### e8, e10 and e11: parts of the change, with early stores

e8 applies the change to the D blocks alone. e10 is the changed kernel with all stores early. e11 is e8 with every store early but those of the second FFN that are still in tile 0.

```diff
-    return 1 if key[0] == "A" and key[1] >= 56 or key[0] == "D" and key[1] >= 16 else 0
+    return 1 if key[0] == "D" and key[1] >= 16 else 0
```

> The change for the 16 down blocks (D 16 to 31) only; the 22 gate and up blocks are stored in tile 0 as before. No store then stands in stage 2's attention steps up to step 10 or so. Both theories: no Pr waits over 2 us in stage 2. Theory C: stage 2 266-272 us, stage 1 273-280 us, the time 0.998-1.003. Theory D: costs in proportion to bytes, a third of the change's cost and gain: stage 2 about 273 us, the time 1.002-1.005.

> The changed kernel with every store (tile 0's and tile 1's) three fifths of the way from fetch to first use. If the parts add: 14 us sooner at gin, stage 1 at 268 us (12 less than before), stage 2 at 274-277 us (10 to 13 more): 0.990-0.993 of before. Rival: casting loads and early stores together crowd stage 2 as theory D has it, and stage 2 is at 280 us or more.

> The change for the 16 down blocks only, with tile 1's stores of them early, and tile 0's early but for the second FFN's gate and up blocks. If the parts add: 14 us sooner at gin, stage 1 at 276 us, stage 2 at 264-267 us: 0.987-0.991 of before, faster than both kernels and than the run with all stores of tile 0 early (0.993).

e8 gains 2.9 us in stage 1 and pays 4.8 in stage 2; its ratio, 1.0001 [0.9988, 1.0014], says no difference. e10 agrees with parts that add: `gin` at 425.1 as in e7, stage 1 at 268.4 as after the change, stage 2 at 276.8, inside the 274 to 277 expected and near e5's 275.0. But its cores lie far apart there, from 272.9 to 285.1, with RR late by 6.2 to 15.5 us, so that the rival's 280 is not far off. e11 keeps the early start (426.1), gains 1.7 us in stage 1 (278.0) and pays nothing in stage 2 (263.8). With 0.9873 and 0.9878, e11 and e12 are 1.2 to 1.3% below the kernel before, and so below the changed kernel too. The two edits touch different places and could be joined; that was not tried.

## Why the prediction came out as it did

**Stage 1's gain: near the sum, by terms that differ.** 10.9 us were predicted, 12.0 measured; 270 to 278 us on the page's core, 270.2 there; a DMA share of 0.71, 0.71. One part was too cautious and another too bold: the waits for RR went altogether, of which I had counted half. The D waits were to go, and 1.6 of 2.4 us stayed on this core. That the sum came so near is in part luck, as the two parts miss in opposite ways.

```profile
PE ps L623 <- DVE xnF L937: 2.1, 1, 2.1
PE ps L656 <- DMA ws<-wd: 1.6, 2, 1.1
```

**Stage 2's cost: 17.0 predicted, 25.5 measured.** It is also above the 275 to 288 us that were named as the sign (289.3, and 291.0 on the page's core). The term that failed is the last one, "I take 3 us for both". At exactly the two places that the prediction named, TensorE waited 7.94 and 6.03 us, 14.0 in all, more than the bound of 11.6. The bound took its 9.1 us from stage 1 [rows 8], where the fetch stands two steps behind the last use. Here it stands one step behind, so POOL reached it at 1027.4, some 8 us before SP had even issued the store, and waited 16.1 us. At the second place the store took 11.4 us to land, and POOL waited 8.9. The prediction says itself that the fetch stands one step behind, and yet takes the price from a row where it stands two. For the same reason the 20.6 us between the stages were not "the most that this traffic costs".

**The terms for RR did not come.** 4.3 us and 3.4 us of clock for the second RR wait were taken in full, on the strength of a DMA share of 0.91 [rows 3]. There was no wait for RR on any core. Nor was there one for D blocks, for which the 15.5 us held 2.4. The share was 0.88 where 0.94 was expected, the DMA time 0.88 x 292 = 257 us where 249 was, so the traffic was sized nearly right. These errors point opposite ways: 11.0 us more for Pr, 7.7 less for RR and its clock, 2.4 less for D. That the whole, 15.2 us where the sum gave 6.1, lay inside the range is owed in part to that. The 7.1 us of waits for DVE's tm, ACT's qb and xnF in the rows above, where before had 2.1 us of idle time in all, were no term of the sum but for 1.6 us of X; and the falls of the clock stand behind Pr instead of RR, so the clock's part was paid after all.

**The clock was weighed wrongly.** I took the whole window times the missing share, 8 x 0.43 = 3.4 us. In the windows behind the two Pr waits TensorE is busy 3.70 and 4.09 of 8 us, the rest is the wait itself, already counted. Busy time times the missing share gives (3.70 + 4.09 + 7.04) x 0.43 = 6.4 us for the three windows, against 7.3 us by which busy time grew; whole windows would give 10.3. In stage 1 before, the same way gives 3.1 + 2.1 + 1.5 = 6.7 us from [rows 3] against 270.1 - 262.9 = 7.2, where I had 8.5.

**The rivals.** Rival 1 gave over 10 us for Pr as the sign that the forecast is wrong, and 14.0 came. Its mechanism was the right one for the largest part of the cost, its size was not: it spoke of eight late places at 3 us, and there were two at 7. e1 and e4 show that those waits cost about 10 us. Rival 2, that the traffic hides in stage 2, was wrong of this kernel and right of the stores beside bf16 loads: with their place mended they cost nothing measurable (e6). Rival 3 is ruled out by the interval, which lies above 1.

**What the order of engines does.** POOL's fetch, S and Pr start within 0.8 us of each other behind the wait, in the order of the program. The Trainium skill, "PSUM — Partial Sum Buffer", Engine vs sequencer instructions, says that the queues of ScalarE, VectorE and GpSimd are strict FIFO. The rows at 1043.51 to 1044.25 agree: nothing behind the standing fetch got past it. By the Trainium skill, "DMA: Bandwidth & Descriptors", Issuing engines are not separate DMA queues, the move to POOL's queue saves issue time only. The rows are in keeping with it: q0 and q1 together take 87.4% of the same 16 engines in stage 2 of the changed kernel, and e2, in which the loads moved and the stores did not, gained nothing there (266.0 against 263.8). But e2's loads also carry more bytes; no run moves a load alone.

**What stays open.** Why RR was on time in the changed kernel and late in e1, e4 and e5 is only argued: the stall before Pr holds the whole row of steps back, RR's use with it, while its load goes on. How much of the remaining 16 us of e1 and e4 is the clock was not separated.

+ + + +

* Your task
Among the records, find every line with the word "sooner" and copy it.

* Answer section
> The changed kernel with every store (tile 0's and tile 1's) three fifths of the way from fetch to first use. If the parts add: 14 us sooner at gin, stage 1 at 268 us (12 less than before), stage 2 at 274-277 us (10 to 13 more): 0.990-0.993 of before. Rival: casting loads and early stores together crowd stage 2 as theory D has it, and stage 2 is at 280 us or more.
> The change for the 16 down blocks only, with tile 1's stores of them early, and tile 0's early but for the second FFN's gate and up blocks. If the parts add: 14 us sooner at gin, stage 1 at 276 us, stage 2 at 264-267 us: 0.987-0.991 of before, faster than both kernels and than the run with all stores of tile 0 early (0.993).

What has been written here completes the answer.